### Description of the task
Respond with the count alone after checking every line in the material below for "BATCH".

### Available data
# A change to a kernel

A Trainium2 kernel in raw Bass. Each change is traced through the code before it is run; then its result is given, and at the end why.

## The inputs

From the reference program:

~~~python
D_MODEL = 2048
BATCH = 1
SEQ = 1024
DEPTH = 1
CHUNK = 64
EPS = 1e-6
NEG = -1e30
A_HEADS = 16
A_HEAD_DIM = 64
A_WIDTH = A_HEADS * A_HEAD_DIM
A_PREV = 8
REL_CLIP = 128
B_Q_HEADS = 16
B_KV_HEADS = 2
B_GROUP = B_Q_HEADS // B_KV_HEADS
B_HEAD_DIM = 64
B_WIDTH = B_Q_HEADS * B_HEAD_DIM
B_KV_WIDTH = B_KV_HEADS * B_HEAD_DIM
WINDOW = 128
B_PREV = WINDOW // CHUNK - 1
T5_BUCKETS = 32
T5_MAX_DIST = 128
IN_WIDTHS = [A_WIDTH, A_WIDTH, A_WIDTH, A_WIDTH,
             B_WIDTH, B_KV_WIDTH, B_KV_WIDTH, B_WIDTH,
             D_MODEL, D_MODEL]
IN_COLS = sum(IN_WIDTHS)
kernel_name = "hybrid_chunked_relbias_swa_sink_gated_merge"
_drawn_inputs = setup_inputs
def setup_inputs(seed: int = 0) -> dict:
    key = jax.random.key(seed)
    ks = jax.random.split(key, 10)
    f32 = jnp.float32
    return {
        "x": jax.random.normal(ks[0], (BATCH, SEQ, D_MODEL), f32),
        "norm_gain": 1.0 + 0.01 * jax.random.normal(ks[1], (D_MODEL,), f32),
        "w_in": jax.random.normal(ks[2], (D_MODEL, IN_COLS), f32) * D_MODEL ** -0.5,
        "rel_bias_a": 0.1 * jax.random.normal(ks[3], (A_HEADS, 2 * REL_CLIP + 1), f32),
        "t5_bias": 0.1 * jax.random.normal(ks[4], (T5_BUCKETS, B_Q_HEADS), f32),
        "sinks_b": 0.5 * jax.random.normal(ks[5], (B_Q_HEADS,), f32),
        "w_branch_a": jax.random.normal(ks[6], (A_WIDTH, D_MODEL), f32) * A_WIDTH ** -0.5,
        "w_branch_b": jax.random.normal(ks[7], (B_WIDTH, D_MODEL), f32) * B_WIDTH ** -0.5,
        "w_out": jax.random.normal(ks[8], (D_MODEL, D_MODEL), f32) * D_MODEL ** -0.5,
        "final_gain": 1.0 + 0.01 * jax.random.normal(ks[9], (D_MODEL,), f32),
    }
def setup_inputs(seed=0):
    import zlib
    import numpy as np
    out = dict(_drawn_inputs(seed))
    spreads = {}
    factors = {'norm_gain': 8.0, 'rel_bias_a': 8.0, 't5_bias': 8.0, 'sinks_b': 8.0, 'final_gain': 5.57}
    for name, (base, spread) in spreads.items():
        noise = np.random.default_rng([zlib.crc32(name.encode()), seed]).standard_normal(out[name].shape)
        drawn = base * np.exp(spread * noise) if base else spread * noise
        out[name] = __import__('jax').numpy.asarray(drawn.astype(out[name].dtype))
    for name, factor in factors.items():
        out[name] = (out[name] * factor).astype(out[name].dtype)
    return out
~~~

### Task solution
2